**Dataset extract**

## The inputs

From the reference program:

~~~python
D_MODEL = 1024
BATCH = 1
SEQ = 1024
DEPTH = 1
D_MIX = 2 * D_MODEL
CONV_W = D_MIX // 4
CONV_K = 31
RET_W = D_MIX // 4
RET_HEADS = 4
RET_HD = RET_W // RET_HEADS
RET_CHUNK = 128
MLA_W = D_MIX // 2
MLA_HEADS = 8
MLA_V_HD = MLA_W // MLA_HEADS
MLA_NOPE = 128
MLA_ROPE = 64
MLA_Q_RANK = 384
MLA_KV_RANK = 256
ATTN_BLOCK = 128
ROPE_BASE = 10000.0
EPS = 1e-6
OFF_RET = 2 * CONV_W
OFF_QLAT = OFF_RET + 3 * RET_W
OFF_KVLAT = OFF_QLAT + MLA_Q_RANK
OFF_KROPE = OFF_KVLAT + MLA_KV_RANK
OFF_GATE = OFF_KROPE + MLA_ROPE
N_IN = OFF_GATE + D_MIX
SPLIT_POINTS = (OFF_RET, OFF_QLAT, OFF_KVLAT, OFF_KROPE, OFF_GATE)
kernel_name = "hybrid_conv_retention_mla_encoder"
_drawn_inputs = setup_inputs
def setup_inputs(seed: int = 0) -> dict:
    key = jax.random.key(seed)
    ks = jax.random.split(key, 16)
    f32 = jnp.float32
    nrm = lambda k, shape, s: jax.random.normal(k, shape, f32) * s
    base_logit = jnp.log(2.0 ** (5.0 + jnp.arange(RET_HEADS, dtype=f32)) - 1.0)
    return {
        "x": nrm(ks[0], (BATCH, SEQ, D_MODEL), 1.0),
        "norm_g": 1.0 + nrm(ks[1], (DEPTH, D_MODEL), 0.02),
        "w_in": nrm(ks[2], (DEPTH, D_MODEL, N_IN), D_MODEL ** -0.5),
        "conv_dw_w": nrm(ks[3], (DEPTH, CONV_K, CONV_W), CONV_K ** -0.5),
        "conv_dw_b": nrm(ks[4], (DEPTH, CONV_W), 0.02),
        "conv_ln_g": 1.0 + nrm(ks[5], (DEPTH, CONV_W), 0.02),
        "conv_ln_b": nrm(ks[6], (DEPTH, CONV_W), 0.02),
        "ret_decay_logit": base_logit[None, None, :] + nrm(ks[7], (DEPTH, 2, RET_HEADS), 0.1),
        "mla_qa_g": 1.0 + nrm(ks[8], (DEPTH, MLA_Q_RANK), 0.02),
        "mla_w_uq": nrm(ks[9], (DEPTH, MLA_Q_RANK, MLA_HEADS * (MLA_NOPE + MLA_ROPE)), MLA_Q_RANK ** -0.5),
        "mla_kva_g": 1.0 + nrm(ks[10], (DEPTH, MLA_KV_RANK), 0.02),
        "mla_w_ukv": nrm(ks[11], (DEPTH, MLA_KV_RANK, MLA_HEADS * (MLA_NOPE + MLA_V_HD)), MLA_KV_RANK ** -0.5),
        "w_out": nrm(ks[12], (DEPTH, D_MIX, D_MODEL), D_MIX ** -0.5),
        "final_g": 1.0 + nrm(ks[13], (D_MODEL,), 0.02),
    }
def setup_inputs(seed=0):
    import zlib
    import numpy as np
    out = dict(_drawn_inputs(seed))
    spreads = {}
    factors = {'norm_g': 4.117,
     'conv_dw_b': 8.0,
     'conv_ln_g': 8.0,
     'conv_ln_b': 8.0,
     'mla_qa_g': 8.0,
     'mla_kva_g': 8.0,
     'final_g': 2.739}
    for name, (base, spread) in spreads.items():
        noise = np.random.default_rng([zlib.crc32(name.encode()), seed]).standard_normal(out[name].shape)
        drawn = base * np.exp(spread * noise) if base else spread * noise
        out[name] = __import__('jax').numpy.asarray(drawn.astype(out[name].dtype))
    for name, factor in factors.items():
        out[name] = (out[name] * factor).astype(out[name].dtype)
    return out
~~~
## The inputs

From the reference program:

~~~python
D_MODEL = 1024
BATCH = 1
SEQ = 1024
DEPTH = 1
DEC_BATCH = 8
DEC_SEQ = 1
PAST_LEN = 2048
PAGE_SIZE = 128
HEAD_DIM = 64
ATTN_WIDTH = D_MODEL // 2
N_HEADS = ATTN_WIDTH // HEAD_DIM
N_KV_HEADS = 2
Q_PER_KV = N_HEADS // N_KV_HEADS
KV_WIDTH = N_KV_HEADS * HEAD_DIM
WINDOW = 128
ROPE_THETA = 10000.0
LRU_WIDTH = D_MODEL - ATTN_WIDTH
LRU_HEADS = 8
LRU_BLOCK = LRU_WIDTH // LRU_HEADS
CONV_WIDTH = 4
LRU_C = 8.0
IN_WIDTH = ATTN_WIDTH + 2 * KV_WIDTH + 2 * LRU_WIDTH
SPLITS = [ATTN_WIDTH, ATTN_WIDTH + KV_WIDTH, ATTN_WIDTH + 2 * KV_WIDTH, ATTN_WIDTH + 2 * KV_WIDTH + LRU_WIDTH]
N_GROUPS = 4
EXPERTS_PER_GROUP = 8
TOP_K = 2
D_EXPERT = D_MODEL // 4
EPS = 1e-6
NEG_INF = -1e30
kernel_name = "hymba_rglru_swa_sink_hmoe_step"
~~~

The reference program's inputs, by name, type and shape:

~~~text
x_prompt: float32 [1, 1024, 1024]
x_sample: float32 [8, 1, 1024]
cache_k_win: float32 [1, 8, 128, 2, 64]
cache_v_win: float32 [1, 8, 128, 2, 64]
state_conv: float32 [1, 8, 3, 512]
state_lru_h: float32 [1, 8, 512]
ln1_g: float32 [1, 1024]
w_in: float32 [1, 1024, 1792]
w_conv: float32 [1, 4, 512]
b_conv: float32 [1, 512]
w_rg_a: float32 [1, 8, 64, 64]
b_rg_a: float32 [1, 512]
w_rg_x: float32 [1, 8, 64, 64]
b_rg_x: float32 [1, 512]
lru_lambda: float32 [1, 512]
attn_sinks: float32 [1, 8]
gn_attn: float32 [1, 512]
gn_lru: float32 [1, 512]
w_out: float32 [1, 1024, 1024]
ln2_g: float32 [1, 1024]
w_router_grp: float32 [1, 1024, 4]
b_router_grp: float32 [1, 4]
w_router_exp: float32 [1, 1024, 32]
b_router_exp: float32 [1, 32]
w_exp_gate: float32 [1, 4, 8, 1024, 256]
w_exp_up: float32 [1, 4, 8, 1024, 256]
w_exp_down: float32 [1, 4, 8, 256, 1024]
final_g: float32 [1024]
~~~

**Task requirements**
Look for the string "numpy" in the data above and return every line that has it.

**Exercise output**
    import numpy as np
        out[name] = __import__('jax').numpy.asarray(drawn.astype(out[name].dtype))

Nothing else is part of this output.